▸ What you should do
Pick out each line below containing "write".

▸ Records supplied
****************

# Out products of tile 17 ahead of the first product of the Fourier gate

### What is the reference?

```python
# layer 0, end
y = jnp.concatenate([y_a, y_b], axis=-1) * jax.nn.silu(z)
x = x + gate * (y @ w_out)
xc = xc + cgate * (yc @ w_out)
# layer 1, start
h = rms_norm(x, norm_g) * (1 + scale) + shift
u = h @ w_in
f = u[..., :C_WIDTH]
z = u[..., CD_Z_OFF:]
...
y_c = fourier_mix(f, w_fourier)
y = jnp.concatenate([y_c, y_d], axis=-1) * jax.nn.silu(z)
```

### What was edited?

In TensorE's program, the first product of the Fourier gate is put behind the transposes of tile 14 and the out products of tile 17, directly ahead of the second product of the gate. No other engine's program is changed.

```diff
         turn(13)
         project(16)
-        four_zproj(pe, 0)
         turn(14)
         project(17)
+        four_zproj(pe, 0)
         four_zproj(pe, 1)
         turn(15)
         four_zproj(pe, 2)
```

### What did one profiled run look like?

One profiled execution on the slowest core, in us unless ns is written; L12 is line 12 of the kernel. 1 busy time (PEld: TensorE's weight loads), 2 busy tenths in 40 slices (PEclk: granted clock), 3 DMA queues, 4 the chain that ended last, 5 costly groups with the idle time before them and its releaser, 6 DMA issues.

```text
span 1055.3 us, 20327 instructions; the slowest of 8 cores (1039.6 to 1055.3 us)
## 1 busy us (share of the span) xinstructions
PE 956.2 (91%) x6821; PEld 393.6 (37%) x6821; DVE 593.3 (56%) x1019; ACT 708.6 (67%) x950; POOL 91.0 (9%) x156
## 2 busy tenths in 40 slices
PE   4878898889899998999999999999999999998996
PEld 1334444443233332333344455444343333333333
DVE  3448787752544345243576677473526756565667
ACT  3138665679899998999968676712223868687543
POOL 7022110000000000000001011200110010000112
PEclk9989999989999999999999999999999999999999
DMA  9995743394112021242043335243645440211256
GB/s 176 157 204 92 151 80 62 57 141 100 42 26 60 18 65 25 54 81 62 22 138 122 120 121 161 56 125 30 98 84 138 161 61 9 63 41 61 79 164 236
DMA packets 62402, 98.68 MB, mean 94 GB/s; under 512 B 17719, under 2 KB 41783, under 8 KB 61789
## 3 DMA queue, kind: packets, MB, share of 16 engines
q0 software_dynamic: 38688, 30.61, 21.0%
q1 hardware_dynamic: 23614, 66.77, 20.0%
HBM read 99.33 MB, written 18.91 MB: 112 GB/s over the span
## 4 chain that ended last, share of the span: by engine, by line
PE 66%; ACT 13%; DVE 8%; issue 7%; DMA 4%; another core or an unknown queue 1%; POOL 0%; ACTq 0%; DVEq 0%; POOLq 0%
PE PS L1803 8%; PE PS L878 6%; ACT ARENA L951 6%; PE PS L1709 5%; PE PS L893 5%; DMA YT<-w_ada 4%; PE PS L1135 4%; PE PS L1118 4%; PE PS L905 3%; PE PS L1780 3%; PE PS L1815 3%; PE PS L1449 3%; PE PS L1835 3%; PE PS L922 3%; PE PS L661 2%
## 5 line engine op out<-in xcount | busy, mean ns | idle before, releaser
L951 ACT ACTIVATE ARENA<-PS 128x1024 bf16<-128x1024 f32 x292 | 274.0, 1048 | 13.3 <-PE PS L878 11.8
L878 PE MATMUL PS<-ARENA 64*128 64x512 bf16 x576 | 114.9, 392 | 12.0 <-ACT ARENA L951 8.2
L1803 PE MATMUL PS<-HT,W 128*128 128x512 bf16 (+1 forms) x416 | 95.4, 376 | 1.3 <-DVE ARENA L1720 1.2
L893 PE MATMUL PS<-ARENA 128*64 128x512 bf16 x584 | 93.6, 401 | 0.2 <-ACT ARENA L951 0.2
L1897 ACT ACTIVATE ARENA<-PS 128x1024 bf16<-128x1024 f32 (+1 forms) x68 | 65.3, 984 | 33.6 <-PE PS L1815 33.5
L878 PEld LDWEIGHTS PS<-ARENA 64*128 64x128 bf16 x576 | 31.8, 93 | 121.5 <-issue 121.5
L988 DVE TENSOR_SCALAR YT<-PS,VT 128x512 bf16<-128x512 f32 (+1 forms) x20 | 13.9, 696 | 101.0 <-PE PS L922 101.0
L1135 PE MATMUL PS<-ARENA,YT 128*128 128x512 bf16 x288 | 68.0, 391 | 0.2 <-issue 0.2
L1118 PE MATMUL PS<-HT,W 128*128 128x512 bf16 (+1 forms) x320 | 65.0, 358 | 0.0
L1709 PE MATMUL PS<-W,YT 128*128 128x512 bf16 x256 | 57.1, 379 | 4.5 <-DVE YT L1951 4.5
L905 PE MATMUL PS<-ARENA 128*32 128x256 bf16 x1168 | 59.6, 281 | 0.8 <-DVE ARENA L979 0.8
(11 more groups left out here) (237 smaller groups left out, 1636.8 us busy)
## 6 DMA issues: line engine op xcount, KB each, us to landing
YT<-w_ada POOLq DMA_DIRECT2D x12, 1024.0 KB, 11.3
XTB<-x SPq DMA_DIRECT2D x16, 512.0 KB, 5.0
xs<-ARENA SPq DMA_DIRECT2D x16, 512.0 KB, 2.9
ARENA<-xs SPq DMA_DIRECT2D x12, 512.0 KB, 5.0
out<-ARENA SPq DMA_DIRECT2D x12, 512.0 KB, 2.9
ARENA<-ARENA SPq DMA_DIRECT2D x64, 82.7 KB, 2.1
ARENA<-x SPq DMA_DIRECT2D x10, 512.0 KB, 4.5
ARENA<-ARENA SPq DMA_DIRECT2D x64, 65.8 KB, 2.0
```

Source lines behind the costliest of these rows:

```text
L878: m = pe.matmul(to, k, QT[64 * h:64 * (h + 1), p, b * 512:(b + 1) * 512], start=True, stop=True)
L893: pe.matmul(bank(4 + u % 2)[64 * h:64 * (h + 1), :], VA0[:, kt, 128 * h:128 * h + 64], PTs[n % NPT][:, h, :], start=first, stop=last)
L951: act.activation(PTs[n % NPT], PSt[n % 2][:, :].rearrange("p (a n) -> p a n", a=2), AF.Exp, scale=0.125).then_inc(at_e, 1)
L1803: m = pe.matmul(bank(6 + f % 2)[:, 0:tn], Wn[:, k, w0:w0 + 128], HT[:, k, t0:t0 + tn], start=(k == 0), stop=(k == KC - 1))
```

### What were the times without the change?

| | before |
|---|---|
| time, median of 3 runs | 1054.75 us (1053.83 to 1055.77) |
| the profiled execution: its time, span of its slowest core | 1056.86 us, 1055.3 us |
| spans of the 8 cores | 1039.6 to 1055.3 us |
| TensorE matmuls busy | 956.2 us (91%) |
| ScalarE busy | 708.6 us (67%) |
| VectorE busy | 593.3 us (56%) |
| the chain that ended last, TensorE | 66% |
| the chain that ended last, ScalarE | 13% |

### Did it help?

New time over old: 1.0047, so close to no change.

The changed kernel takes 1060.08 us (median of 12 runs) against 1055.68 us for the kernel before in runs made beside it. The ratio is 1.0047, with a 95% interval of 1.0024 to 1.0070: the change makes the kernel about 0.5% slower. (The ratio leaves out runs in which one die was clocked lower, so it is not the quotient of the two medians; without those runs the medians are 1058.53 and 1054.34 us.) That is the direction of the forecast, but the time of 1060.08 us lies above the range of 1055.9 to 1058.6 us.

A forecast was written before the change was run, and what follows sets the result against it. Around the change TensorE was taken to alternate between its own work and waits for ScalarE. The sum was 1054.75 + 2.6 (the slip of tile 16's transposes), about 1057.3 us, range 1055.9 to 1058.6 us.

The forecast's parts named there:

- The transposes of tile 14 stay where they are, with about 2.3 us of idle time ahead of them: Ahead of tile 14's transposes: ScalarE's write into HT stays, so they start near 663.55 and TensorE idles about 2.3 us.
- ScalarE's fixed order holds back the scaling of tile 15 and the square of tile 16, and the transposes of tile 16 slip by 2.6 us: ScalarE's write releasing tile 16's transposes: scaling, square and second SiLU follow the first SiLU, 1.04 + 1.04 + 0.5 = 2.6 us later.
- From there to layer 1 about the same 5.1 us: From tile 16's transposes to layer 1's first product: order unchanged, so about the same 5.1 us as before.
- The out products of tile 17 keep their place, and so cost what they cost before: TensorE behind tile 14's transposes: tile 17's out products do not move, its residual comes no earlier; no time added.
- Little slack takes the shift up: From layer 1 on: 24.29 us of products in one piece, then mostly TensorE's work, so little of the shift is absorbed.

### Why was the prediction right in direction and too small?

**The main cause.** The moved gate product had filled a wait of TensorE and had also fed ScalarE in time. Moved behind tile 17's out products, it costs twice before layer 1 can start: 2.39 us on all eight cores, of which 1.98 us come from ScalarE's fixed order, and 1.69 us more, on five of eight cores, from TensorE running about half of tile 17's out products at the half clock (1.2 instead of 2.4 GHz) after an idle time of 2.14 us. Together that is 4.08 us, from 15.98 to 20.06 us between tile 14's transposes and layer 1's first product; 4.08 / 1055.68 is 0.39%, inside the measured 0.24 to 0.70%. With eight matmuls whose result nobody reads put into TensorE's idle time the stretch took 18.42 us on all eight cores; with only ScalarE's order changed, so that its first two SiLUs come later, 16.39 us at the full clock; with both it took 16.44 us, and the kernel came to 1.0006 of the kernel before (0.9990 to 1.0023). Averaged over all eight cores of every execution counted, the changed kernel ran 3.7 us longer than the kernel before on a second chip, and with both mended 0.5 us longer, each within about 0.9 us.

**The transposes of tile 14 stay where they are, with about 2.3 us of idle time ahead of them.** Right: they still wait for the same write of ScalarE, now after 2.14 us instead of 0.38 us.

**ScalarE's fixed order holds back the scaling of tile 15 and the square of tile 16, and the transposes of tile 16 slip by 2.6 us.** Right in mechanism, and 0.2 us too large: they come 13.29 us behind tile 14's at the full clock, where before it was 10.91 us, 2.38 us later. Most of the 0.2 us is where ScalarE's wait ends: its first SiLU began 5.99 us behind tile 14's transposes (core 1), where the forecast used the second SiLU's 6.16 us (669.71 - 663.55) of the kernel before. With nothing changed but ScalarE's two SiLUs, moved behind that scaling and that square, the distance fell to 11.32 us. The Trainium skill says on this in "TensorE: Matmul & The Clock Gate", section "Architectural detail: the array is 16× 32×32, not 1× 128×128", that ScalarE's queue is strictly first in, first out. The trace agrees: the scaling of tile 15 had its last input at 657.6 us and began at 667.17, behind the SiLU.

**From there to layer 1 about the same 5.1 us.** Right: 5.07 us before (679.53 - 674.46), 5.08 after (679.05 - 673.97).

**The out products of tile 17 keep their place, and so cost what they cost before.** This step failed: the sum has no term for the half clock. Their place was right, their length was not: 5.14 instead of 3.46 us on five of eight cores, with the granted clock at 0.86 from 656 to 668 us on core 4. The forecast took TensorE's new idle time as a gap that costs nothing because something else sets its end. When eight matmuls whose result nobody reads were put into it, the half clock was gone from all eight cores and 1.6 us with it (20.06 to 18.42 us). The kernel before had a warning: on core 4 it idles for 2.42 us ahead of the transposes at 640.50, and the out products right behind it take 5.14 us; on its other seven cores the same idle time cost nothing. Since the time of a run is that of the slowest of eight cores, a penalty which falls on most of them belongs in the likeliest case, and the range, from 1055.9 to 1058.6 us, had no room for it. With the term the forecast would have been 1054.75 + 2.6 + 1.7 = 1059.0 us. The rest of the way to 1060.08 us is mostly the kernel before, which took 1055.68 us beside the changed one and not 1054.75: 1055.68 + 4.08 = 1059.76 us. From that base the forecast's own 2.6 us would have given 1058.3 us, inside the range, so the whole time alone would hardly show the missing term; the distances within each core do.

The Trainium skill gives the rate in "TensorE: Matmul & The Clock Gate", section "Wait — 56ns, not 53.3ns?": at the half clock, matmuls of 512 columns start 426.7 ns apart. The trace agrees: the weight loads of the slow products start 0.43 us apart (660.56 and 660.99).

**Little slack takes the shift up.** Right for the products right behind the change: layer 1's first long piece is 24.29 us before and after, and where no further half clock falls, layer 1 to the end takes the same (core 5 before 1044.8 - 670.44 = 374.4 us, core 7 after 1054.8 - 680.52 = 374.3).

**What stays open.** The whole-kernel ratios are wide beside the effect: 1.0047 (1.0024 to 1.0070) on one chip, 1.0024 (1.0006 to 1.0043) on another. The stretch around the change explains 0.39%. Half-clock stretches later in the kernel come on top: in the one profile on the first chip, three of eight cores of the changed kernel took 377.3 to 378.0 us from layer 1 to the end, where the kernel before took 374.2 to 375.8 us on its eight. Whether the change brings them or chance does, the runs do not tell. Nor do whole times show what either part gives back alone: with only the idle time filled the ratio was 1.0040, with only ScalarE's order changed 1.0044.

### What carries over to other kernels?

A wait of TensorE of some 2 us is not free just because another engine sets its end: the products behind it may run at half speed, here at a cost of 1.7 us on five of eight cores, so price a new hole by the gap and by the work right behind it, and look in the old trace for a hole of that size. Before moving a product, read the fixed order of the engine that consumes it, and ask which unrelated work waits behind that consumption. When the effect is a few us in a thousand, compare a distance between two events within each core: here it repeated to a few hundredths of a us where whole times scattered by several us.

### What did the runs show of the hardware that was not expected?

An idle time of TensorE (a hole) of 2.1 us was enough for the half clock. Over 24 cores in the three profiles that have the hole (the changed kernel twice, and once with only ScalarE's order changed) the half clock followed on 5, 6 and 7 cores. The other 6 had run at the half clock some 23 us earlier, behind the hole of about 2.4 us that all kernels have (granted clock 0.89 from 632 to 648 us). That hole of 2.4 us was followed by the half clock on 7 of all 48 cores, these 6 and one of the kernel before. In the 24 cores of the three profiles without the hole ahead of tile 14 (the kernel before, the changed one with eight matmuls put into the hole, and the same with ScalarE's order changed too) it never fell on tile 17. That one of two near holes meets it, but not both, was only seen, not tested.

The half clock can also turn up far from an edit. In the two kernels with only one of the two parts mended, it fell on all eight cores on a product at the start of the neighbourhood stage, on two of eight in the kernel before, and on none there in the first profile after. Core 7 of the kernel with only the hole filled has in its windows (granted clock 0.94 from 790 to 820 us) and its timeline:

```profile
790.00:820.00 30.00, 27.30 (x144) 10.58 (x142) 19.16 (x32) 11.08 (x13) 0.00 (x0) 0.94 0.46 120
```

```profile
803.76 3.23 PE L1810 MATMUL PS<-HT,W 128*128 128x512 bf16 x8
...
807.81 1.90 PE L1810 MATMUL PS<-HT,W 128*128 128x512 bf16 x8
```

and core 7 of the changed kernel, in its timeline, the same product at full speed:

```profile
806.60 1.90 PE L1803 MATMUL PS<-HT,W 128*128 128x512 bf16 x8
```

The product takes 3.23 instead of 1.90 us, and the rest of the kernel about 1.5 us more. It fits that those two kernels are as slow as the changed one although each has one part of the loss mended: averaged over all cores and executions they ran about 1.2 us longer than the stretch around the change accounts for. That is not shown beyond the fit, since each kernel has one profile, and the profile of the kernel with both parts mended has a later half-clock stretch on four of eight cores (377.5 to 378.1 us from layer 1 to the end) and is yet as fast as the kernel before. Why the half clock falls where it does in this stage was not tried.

****************

▸ The completed task
- The transposes of tile 14 stay where they are, with about 2.3 us of idle time ahead of them: Ahead of tile 14's transposes: ScalarE's write into HT stays, so they start near 663.55 and TensorE idles about 2.3 us.
- ScalarE's fixed order holds back the scaling of tile 15 and the square of tile 16, and the transposes of tile 16 slip by 2.6 us: ScalarE's write releasing tile 16's transposes: scaling, square and second SiLU follow the first SiLU, 1.04 + 1.04 + 0.5 = 2.6 us later.
**The transposes of tile 14 stay where they are, with about 2.3 us of idle time ahead of them.** Right: they still wait for the same write of ScalarE, now after 2.14 us instead of 0.38 us.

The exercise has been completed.